Data excerpts

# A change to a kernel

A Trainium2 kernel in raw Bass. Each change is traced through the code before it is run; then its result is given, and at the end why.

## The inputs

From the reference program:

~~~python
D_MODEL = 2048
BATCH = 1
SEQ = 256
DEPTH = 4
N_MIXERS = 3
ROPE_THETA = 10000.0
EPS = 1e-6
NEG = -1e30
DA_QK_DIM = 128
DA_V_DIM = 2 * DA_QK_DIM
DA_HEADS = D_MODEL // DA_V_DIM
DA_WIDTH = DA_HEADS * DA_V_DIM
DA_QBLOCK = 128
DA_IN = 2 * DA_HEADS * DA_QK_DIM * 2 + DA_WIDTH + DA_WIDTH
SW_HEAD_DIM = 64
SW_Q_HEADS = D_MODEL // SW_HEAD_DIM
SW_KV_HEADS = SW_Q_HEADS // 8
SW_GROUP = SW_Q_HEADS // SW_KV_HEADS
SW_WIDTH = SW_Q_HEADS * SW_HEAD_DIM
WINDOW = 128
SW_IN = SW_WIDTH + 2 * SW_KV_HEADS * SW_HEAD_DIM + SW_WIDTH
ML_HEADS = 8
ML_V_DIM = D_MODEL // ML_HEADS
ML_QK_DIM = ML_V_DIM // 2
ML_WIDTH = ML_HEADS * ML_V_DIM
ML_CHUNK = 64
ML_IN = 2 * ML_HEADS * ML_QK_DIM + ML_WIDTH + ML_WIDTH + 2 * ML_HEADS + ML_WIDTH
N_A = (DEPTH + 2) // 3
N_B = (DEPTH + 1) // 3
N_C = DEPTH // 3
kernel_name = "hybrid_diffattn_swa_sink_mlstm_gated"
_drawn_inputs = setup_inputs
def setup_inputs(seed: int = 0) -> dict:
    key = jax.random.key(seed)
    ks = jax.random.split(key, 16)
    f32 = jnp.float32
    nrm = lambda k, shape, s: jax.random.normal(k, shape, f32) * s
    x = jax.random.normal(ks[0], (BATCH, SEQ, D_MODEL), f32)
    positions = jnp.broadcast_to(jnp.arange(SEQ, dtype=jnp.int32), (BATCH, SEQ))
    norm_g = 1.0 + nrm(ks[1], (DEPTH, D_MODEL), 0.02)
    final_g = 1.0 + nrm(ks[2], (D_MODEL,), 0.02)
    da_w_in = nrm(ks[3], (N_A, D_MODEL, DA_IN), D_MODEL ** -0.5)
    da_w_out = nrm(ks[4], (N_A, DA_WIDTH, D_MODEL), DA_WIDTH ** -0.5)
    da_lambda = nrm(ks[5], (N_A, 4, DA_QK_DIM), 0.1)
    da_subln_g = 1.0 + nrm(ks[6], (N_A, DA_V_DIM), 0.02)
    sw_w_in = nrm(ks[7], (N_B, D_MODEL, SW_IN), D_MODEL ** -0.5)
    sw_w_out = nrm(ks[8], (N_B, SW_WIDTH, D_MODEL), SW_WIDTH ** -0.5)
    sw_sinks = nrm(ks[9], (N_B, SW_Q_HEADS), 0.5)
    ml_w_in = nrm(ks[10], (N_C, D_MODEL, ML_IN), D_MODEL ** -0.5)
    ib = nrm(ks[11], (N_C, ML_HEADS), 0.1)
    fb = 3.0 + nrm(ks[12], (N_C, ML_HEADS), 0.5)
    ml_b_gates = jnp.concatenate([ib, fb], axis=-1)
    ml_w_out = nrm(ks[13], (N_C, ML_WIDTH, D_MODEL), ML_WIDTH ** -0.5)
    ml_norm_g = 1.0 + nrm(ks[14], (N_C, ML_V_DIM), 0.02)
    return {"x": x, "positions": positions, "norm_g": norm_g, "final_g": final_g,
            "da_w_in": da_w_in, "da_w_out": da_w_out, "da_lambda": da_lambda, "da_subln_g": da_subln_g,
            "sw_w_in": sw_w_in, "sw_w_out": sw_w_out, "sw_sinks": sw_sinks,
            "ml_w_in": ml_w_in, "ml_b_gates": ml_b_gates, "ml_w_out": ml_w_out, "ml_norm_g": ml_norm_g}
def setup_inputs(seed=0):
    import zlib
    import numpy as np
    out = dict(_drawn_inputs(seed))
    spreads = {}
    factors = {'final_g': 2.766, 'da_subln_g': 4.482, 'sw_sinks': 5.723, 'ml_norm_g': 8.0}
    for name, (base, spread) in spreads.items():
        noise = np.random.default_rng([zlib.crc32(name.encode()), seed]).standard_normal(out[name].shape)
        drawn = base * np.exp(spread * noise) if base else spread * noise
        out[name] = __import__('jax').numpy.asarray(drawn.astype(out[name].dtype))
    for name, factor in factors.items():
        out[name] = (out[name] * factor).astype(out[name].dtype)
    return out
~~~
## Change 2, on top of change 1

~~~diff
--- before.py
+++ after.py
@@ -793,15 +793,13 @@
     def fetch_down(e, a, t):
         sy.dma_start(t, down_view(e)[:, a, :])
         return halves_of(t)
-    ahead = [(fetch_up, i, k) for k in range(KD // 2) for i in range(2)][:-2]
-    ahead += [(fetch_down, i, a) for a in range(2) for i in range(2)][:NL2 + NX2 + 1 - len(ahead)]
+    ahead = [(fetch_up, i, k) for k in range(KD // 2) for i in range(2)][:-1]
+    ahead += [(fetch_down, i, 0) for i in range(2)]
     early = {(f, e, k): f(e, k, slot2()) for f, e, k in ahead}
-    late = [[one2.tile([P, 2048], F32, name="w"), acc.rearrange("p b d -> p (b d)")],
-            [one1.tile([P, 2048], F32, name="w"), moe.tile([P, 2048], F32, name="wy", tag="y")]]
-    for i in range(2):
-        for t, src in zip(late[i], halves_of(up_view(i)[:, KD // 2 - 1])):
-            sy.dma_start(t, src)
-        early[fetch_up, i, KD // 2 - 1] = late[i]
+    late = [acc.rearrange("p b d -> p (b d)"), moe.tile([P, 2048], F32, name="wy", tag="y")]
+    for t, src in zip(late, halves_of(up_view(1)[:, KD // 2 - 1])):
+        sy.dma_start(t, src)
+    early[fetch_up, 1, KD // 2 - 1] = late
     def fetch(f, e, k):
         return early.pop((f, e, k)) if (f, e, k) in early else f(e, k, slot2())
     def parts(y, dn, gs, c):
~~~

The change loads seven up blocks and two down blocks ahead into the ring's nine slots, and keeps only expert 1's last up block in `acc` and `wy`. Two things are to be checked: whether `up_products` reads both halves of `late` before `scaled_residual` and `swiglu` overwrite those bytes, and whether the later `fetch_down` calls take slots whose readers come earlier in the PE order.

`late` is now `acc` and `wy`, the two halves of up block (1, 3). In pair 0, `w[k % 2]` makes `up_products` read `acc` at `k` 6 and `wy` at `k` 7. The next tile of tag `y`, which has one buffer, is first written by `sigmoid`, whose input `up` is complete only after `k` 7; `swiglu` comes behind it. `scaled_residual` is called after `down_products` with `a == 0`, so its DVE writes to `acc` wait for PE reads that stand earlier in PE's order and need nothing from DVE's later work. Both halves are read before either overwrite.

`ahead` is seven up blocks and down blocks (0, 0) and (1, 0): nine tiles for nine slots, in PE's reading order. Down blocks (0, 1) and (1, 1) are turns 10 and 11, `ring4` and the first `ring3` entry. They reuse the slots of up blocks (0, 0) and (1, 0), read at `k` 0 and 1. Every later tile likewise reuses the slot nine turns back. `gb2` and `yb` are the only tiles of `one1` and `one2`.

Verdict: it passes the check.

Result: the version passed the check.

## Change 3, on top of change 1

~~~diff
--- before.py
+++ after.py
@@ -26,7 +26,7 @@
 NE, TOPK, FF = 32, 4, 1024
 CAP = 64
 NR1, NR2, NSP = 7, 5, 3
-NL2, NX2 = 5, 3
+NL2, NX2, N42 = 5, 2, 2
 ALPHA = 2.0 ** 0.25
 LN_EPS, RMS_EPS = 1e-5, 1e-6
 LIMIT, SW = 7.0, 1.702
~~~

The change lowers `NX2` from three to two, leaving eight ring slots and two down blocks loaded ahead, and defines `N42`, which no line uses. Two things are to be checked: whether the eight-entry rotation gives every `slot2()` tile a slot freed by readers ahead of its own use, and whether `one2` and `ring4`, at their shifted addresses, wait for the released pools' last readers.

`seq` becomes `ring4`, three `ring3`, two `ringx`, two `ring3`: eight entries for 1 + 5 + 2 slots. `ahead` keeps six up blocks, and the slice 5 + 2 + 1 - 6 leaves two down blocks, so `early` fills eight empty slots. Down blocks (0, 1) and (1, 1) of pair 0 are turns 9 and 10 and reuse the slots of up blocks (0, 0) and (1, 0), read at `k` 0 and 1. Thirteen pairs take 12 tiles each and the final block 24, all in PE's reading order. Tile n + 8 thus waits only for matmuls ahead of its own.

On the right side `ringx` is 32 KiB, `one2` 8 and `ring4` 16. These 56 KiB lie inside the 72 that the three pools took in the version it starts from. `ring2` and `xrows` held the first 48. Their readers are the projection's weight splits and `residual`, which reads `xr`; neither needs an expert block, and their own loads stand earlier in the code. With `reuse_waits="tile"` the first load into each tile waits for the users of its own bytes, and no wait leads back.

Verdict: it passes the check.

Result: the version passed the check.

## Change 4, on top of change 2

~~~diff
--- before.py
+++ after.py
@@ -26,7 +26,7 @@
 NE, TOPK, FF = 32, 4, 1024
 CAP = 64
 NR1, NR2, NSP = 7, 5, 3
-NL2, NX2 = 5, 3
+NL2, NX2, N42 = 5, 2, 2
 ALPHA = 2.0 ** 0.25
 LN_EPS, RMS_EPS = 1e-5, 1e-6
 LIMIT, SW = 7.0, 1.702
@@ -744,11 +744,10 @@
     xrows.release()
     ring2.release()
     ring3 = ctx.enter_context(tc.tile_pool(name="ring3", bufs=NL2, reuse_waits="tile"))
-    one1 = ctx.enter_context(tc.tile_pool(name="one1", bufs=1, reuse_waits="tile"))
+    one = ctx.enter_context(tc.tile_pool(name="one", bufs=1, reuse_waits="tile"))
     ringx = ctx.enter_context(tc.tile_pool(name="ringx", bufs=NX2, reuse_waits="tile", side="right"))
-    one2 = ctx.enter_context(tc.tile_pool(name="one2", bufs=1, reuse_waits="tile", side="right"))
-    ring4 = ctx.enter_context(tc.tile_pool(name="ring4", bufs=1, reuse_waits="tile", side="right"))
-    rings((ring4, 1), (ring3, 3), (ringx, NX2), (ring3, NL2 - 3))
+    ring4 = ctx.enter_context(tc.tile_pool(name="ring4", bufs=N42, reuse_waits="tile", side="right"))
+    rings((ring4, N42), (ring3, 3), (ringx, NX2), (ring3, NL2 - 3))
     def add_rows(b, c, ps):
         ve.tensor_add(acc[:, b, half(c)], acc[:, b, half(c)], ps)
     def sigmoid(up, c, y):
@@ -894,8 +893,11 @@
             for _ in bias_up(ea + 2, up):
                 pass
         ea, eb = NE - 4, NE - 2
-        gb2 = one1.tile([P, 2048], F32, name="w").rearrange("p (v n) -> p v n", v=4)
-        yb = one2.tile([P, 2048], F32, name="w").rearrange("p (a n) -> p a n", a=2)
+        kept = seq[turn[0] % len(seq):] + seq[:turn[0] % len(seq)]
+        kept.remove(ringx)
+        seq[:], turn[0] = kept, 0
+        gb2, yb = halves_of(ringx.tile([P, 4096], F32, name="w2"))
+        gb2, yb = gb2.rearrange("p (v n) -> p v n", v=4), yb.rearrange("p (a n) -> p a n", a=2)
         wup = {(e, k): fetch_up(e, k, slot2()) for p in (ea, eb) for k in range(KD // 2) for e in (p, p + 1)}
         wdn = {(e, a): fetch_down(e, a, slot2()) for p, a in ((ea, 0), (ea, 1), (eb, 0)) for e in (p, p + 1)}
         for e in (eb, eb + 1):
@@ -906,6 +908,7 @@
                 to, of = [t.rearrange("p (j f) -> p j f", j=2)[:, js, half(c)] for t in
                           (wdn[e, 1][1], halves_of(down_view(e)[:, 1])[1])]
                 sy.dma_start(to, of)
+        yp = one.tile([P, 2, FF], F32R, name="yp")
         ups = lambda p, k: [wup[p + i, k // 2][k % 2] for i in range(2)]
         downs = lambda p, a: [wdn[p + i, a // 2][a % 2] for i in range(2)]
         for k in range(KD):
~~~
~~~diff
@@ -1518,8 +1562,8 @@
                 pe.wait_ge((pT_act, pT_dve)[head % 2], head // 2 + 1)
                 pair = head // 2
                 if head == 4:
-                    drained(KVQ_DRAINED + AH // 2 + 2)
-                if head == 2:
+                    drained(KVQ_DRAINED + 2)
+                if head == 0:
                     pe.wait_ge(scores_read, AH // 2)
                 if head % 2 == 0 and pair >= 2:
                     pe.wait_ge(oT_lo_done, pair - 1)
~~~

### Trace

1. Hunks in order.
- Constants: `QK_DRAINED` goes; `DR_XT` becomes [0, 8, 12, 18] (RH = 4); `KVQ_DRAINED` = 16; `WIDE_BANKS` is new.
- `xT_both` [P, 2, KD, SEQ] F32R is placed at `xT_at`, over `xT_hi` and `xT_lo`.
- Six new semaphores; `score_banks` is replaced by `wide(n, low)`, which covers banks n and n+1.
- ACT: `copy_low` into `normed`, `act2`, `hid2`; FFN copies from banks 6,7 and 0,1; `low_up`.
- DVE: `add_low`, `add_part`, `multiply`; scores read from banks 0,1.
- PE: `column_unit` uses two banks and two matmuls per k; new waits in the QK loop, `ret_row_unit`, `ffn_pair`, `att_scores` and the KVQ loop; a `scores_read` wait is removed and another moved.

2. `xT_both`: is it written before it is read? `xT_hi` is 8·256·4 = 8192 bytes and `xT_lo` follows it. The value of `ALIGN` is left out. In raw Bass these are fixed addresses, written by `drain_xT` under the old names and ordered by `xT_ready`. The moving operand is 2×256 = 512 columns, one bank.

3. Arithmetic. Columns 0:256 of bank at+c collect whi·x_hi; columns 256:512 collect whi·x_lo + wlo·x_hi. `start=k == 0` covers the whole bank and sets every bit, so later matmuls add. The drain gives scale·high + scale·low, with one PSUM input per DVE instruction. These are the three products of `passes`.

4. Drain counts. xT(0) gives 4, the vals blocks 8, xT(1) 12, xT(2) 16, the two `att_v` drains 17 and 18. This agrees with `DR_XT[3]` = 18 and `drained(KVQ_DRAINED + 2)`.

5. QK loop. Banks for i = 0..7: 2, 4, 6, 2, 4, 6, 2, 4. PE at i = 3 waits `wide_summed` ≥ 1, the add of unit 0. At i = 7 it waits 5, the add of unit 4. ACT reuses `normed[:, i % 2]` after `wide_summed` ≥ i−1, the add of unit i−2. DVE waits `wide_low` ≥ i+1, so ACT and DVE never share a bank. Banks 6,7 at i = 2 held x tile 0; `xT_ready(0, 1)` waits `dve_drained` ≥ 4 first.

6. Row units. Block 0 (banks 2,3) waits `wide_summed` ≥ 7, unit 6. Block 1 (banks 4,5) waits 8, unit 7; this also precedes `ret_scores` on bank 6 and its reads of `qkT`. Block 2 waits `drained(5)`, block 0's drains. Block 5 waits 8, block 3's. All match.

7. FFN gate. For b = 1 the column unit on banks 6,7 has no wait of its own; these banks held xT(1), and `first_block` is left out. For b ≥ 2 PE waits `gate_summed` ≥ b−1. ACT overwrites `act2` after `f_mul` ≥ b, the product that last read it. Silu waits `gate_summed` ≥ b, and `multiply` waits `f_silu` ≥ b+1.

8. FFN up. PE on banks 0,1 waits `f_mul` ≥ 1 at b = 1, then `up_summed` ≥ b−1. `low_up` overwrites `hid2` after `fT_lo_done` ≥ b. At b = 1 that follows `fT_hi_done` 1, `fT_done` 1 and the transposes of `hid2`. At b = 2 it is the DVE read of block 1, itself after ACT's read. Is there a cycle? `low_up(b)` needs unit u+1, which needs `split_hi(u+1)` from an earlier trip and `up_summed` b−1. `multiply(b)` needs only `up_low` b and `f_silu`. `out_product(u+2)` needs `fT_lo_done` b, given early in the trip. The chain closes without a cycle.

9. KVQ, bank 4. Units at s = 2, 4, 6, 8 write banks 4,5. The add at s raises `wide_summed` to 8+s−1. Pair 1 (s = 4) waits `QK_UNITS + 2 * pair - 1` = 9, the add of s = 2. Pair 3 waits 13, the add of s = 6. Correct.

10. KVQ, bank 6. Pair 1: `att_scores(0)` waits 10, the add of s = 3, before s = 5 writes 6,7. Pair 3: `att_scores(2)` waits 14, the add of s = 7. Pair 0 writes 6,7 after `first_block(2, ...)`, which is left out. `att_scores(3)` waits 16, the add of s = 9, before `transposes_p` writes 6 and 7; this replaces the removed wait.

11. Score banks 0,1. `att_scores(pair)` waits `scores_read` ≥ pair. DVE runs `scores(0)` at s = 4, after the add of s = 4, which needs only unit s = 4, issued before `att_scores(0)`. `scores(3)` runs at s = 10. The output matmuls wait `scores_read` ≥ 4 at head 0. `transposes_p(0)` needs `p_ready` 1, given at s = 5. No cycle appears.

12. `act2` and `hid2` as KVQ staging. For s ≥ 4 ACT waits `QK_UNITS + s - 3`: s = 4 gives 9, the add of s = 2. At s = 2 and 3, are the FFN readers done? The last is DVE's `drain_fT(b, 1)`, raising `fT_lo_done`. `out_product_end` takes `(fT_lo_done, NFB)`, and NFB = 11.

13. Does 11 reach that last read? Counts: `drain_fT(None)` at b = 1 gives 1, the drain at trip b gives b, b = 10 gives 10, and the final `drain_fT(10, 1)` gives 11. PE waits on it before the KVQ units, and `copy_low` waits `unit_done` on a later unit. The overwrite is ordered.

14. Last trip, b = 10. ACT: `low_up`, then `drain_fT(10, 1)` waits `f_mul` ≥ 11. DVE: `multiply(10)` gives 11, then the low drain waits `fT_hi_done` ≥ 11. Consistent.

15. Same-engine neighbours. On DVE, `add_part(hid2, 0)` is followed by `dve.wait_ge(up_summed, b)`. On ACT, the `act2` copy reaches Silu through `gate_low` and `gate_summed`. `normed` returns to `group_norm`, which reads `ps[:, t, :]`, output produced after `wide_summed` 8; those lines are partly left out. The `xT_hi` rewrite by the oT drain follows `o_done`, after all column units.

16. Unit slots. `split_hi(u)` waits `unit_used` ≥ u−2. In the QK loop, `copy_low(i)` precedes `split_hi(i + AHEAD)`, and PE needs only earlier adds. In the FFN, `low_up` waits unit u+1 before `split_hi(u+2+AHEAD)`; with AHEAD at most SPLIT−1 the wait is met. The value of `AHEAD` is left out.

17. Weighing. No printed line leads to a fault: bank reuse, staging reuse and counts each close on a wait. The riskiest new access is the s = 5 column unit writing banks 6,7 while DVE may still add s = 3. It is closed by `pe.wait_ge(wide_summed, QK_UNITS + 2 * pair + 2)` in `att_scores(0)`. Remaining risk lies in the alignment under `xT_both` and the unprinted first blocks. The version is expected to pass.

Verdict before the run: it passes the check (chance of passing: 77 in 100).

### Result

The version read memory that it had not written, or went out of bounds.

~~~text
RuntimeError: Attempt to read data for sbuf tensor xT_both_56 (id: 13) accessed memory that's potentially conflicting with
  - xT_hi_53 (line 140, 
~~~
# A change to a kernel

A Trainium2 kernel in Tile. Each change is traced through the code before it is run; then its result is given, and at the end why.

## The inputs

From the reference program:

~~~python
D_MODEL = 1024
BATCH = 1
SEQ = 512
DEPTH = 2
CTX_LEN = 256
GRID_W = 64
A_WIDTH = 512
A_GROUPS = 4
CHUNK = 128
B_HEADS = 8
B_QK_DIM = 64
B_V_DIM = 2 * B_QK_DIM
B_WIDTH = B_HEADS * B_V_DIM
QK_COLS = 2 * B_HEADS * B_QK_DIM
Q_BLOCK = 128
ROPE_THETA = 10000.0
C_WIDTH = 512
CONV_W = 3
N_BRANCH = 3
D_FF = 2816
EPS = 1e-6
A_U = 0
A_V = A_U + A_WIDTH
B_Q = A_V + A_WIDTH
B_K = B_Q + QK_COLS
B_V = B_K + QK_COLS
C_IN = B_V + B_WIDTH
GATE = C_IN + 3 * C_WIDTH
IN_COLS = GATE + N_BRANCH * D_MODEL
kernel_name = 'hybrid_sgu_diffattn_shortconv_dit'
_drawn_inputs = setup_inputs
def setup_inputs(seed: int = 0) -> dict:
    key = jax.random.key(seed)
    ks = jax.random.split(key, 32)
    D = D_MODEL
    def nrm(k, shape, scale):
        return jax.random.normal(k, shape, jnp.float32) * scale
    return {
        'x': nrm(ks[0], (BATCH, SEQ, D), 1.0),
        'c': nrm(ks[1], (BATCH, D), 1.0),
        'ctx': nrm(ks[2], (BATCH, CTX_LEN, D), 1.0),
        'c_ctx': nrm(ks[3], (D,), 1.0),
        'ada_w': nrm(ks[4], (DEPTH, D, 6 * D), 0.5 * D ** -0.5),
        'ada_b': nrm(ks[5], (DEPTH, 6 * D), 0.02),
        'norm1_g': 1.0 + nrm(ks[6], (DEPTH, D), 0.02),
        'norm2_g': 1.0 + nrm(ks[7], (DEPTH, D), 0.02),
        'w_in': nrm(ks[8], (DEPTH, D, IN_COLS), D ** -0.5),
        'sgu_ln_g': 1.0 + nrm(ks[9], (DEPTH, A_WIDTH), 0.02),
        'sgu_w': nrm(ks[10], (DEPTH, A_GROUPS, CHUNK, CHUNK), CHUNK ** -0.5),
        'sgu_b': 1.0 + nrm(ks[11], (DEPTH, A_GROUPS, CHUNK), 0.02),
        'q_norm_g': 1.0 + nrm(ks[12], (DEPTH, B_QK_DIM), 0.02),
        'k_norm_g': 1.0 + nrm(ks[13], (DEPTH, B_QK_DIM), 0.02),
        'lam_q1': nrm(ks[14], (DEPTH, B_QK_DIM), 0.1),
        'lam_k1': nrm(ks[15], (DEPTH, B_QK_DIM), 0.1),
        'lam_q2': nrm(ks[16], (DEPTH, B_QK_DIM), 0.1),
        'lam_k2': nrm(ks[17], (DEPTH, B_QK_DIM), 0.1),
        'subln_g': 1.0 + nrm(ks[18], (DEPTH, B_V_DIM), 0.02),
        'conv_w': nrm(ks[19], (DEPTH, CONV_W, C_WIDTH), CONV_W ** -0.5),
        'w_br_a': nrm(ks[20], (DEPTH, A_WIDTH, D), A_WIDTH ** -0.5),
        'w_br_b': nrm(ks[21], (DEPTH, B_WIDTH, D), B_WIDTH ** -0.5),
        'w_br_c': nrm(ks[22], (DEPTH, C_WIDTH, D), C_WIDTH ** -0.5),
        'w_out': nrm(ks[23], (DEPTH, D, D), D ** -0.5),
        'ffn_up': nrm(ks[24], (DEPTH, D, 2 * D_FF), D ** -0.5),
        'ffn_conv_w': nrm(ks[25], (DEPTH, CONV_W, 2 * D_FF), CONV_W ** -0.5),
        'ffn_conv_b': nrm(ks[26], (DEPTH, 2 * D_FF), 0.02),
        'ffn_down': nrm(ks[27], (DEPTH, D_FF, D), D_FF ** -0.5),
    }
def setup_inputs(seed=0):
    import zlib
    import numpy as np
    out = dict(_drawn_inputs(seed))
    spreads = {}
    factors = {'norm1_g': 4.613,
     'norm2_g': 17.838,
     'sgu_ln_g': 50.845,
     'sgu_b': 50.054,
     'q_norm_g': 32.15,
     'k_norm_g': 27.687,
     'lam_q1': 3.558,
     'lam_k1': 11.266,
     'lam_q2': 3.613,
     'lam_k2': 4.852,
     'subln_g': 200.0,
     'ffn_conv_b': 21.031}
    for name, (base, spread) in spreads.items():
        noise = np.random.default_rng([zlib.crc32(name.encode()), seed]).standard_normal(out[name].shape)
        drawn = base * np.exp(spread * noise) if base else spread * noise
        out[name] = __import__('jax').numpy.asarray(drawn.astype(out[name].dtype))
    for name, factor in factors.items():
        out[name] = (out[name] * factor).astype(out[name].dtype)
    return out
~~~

Task instructions
Take the stretch of lines above from the one containing "FFN copies from" through the one containing "7. FFN gate." and repeat it exactly, adding no other line.

Exercise response
- ACT: `copy_low` into `normed`, `act2`, `hid2`; FFN copies from banks 6,7 and 0,1; `low_up`.
- DVE: `add_low`, `add_part`, `multiply`; scores read from banks 0,1.
- PE: `column_unit` uses two banks and two matmuls per k; new waits in the QK loop, `ret_row_unit`, `ffn_pair`, `att_scores` and the KVQ loop; a `scores_read` wait is removed and another moved.

2. `xT_both`: is it written before it is read? `xT_hi` is 8·256·4 = 8192 bytes and `xT_lo` follows it. The value of `ALIGN` is left out. In raw Bass these are fixed addresses, written by `drain_xT` under the old names and ordered by `xT_ready`. The moving operand is 2×256 = 512 columns, one bank.

3. Arithmetic. Columns 0:256 of bank at+c collect whi·x_hi; columns 256:512 collect whi·x_lo + wlo·x_hi. `start=k == 0` covers the whole bank and sets every bit, so later matmuls add. The drain gives scale·high + scale·low, with one PSUM input per DVE instruction. These are the three products of `passes`.

4. Drain counts. xT(0) gives 4, the vals blocks 8, xT(1) 12, xT(2) 16, the two `att_v` drains 17 and 18. This agrees with `DR_XT[3]` = 18 and `drained(KVQ_DRAINED + 2)`.

5. QK loop. Banks for i = 0..7: 2, 4, 6, 2, 4, 6, 2, 4. PE at i = 3 waits `wide_summed` ≥ 1, the add of unit 0. At i = 7 it waits 5, the add of unit 4. ACT reuses `normed[:, i % 2]` after `wide_summed` ≥ i−1, the add of unit i−2. DVE waits `wide_low` ≥ i+1, so ACT and DVE never share a bank. Banks 6,7 at i = 2 held x tile 0; `xT_ready(0, 1)` waits `dve_drained` ≥ 4 first.

6. Row units. Block 0 (banks 2,3) waits `wide_summed` ≥ 7, unit 6. Block 1 (banks 4,5) waits 8, unit 7; this also precedes `ret_scores` on bank 6 and its reads of `qkT`. Block 2 waits `drained(5)`, block 0's drains. Block 5 waits 8, block 3's. All match.

7. FFN gate. For b = 1 the column unit on banks 6,7 has no wait of its own; these banks held xT(1), and `first_block` is left out. For b ≥ 2 PE waits `gate_summed` ≥ b−1. ACT overwrites `act2` after `f_mul` ≥ b, the product that last read it. Silu waits `gate_summed` ≥ b, and `multiply` waits `f_silu` ≥ b+1.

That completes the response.